**Records provided**

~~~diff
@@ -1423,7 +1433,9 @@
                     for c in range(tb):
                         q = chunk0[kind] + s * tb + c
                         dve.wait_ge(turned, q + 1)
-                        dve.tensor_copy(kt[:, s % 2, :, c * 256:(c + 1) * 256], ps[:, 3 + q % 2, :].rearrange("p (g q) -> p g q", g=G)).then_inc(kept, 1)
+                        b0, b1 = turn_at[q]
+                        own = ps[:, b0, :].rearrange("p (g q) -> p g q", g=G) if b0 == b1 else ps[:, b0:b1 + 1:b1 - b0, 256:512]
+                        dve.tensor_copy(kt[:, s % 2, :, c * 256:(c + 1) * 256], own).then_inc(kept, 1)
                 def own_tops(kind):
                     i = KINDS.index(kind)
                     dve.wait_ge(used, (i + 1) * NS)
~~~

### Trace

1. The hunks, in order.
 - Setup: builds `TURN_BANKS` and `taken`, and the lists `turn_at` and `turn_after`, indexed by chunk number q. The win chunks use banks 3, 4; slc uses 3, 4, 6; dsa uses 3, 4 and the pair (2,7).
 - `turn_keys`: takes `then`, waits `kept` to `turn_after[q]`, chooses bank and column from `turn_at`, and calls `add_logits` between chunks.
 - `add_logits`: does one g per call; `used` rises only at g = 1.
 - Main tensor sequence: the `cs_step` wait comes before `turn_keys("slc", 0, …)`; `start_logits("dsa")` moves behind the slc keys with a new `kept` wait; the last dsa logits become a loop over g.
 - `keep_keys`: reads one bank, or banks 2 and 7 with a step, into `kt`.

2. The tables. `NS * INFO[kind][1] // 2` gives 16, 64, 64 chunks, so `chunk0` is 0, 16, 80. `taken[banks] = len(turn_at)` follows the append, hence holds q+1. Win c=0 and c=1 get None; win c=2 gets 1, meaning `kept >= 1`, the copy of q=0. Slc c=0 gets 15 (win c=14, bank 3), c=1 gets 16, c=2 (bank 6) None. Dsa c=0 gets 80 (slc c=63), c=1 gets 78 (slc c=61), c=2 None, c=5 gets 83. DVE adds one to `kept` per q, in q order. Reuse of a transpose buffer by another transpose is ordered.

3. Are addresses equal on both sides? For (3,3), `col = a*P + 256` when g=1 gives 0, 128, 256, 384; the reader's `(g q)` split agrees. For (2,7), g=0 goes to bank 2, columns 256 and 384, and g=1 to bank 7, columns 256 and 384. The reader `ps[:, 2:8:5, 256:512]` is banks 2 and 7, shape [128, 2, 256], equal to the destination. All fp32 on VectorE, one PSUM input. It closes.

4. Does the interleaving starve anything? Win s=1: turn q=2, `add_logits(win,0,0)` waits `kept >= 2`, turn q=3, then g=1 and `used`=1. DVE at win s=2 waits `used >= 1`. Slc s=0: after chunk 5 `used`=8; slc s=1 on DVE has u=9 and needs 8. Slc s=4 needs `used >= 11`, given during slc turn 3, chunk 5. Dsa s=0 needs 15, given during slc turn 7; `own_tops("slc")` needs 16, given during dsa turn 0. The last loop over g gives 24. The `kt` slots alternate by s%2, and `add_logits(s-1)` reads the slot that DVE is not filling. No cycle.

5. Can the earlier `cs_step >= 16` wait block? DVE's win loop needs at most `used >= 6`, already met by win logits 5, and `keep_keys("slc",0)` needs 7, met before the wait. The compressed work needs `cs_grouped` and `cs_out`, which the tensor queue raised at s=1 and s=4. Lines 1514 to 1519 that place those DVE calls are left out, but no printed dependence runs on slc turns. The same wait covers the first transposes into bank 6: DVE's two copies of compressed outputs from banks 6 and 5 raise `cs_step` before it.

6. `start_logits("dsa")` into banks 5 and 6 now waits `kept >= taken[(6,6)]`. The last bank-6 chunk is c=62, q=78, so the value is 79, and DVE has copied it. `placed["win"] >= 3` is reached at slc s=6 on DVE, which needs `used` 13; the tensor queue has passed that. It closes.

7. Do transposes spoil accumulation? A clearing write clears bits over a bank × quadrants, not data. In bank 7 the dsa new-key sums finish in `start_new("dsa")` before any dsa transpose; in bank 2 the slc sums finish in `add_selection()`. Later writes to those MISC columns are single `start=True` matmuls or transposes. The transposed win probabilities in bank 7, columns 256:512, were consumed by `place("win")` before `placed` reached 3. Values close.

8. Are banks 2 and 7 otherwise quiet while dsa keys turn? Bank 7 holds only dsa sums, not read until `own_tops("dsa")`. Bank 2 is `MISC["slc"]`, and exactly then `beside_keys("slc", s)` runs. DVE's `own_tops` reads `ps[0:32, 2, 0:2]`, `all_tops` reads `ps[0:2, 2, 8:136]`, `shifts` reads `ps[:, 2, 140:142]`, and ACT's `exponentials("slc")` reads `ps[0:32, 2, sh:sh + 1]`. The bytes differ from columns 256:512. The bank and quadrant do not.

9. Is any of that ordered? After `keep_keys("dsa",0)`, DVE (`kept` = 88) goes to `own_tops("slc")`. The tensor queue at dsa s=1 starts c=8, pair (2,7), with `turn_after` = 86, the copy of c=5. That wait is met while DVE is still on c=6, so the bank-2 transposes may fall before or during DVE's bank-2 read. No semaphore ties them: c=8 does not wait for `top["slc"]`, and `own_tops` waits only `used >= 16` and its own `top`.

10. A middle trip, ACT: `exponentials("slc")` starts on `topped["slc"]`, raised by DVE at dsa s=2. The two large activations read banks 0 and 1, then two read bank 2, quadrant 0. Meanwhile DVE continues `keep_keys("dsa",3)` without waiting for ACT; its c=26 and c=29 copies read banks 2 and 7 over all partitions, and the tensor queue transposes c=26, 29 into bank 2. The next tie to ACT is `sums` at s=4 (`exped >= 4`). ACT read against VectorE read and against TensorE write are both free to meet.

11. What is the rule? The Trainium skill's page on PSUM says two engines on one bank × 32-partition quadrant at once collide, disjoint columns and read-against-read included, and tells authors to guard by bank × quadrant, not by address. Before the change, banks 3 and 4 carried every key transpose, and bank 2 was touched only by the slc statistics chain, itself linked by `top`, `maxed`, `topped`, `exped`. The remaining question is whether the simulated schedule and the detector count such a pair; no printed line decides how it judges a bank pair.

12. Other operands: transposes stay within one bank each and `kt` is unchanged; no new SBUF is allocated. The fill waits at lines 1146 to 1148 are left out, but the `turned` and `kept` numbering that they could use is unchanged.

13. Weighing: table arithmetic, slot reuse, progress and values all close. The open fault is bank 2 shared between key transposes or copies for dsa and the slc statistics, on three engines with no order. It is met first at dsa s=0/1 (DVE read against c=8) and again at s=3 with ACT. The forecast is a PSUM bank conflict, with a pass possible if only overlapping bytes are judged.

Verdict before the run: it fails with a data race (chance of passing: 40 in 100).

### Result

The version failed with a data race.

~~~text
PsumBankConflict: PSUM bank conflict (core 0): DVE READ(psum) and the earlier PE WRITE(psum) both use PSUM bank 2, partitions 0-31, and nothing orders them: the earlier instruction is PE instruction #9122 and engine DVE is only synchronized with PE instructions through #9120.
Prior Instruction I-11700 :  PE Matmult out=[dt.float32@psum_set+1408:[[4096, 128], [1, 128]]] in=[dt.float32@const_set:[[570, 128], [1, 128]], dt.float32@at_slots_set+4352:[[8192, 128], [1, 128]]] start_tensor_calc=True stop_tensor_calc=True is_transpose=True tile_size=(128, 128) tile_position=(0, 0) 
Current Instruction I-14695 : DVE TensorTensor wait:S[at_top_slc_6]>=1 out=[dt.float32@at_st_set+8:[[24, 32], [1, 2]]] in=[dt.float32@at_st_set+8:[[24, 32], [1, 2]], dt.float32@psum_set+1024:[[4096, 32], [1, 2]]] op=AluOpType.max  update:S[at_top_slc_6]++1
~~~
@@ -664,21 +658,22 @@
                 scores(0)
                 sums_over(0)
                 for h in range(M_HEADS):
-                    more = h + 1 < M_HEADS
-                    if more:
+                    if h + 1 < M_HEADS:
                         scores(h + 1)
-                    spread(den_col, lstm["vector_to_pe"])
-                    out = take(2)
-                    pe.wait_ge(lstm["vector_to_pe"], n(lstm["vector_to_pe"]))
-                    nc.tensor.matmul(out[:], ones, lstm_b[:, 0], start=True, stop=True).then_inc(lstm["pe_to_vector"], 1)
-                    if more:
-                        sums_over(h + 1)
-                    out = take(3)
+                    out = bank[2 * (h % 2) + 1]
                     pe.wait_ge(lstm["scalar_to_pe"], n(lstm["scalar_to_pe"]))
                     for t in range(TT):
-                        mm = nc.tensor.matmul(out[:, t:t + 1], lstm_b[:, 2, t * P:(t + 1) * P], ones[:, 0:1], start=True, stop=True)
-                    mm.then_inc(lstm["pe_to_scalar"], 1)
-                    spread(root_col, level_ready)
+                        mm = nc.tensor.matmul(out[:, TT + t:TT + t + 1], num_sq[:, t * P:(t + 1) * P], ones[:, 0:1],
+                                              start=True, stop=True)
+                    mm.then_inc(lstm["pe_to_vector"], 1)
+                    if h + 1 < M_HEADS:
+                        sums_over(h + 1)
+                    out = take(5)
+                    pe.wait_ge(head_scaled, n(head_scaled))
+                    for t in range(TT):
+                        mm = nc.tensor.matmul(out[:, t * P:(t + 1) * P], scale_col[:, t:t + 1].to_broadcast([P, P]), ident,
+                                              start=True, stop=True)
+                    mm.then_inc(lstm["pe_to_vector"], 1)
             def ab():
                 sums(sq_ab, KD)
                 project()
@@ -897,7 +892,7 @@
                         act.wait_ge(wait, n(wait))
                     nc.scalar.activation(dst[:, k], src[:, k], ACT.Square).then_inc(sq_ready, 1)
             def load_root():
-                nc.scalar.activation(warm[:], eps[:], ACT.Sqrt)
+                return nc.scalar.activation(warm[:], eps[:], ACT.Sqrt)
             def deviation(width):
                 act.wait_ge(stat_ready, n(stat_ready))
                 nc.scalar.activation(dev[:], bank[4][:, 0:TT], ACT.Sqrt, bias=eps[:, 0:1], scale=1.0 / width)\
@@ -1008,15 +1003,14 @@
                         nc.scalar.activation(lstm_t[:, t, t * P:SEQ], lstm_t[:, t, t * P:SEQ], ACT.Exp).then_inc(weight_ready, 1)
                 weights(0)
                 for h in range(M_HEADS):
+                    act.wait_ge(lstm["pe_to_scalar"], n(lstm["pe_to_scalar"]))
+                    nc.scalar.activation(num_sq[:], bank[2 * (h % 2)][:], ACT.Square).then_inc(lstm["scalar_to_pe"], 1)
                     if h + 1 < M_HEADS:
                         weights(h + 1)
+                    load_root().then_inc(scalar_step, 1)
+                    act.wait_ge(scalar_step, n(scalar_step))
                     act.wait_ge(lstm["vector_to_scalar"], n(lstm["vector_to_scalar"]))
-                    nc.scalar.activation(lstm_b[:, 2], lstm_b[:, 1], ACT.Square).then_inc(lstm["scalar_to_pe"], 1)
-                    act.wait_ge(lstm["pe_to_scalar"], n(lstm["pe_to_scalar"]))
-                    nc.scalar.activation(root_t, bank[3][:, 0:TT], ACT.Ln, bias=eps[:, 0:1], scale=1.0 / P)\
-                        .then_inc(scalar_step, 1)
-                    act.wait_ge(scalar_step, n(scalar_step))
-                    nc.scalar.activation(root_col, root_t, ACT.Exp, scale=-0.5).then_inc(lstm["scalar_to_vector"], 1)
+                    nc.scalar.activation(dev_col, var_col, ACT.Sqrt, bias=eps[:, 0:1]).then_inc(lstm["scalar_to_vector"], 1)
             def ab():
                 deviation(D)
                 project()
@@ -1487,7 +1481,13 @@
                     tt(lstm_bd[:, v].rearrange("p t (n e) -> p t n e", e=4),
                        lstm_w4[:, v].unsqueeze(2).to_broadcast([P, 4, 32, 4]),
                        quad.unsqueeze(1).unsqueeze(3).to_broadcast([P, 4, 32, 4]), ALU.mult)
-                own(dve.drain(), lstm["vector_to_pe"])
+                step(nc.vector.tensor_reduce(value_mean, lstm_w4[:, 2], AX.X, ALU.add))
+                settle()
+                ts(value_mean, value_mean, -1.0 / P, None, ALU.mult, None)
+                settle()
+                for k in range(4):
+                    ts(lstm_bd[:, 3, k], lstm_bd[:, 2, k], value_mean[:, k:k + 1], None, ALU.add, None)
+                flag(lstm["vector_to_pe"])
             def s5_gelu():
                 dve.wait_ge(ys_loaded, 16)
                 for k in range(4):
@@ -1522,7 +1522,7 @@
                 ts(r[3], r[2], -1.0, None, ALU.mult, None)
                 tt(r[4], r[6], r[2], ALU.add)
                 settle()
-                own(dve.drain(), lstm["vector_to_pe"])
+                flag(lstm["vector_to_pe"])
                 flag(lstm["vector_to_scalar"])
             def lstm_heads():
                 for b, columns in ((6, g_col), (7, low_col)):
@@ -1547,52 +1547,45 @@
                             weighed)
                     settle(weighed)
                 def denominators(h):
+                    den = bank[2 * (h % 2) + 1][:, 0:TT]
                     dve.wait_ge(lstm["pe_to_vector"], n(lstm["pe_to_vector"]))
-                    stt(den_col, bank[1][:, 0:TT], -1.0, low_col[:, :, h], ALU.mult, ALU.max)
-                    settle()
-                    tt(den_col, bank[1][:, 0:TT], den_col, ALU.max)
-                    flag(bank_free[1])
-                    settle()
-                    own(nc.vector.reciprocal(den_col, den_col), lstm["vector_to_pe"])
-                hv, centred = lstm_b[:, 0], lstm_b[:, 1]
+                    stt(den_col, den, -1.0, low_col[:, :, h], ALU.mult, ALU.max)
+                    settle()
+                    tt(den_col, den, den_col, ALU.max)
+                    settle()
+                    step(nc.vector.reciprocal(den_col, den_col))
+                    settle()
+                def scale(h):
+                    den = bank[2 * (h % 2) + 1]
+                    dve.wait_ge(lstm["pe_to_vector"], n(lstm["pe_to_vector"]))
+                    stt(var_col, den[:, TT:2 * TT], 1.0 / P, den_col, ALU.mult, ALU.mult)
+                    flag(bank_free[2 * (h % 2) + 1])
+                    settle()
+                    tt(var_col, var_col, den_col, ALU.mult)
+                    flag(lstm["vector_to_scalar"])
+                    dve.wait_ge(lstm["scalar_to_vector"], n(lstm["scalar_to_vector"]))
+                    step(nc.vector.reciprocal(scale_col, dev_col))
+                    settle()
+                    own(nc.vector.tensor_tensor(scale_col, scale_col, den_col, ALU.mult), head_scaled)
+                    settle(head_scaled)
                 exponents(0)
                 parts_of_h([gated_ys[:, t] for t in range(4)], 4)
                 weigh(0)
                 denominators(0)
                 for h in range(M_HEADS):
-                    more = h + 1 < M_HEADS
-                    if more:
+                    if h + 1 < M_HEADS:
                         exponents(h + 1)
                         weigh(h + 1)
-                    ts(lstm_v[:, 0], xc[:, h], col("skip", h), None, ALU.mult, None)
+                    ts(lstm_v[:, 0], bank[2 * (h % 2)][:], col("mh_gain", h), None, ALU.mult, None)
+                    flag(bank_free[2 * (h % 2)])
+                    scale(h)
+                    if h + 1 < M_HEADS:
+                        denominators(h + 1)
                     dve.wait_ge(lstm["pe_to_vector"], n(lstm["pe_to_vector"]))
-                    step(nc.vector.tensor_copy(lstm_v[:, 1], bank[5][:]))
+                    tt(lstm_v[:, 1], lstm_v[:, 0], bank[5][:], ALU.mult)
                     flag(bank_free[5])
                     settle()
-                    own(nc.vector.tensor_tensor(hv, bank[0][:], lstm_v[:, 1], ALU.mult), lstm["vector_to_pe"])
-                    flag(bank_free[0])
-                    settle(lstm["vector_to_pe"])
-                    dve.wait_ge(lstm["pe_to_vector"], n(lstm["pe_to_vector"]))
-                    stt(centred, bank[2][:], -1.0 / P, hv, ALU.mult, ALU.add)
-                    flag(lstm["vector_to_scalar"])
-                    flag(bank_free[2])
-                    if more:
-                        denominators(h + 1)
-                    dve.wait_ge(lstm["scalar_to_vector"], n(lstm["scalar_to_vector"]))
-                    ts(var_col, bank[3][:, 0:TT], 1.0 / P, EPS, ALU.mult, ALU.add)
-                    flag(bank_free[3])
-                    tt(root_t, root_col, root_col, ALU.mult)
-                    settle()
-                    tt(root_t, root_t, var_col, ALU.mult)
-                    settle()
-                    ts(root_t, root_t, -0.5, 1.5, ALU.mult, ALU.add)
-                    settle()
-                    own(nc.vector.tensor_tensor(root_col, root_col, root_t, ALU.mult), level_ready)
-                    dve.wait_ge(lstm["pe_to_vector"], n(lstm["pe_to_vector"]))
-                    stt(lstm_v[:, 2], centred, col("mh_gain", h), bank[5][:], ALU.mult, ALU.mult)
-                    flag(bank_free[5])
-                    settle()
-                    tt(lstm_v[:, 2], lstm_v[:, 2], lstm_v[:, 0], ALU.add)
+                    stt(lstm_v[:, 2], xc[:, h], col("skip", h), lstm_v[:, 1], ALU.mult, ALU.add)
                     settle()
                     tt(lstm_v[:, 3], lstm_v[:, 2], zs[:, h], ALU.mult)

**Exercise description**
Everything from the line with "Verdict before the" through the line with "PsumBankConflict: PSUM bank" should be written out exactly as it appears above, end lines included, and nothing outside that range.

**Exercise solution**
Verdict before the run: it fails with a data race (chance of passing: 40 in 100).

### Result

The version failed with a data race.

~~~text
PsumBankConflict: PSUM bank conflict (core 0): DVE READ(psum) and the earlier PE WRITE(psum) both use PSUM bank 2, partitions 0-31, and nothing orders them: the earlier instruction is PE instruction #9122 and engine DVE is only synchronized with PE instructions through #9120.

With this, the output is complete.